Your task: Read the lines below, and copy any that contain the string "random".

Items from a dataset
+ + + + +

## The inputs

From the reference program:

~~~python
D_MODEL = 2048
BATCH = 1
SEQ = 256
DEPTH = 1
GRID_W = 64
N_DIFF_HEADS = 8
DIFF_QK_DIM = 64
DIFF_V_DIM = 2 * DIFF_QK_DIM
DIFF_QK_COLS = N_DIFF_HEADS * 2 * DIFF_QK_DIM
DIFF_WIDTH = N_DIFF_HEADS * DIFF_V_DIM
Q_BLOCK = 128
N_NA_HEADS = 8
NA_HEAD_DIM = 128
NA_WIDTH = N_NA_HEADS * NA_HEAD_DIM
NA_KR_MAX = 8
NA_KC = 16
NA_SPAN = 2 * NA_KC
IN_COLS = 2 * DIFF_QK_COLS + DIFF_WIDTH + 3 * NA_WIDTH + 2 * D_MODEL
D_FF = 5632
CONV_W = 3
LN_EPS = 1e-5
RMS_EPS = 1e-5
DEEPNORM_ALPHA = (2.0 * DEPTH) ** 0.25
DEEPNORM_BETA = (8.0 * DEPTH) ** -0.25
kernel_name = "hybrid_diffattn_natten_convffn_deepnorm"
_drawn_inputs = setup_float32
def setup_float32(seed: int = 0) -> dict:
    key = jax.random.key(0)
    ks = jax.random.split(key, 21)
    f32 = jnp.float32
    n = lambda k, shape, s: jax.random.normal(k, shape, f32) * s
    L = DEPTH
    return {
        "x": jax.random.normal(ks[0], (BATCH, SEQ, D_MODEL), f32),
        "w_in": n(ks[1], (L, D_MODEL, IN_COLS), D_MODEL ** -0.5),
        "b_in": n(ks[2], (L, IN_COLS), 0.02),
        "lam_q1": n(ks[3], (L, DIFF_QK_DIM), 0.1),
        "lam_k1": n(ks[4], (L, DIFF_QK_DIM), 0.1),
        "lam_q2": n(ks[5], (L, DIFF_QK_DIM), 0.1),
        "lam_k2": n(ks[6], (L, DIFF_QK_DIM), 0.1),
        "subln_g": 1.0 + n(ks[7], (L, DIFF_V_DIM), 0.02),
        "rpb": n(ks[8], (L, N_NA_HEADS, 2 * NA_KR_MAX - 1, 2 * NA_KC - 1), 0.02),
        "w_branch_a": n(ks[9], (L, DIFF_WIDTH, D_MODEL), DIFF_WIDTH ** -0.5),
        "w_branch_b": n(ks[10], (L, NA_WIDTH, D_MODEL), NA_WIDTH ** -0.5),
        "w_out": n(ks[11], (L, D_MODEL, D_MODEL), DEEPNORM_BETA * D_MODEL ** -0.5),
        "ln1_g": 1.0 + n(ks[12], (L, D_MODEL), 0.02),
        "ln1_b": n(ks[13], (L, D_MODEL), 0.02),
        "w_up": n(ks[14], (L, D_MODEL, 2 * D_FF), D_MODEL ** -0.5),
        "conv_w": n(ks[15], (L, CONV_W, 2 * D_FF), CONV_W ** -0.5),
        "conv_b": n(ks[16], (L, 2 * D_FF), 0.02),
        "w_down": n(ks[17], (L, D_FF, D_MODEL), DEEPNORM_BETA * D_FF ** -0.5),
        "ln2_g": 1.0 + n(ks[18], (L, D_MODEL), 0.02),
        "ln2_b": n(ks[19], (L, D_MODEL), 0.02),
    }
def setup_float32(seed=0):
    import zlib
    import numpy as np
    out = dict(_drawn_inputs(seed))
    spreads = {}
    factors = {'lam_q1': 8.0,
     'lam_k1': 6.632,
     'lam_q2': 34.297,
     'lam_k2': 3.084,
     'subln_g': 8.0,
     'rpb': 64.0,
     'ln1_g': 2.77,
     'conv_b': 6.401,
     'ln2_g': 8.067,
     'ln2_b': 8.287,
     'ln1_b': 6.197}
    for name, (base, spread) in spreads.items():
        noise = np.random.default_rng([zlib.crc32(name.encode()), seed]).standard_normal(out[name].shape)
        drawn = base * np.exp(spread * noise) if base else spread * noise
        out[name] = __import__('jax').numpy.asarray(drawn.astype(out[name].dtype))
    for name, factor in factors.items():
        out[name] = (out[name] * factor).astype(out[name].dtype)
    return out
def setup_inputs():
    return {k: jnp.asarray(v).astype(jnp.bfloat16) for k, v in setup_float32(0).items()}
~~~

+ + + + +

Reply:
    key = jax.random.key(0)
    ks = jax.random.split(key, 21)
    n = lambda k, shape, s: jax.random.normal(k, shape, f32) * s
        "x": jax.random.normal(ks[0], (BATCH, SEQ, D_MODEL), f32),
        noise = np.random.default_rng([zlib.crc32(name.encode()), seed]).standard_normal(out[name].shape)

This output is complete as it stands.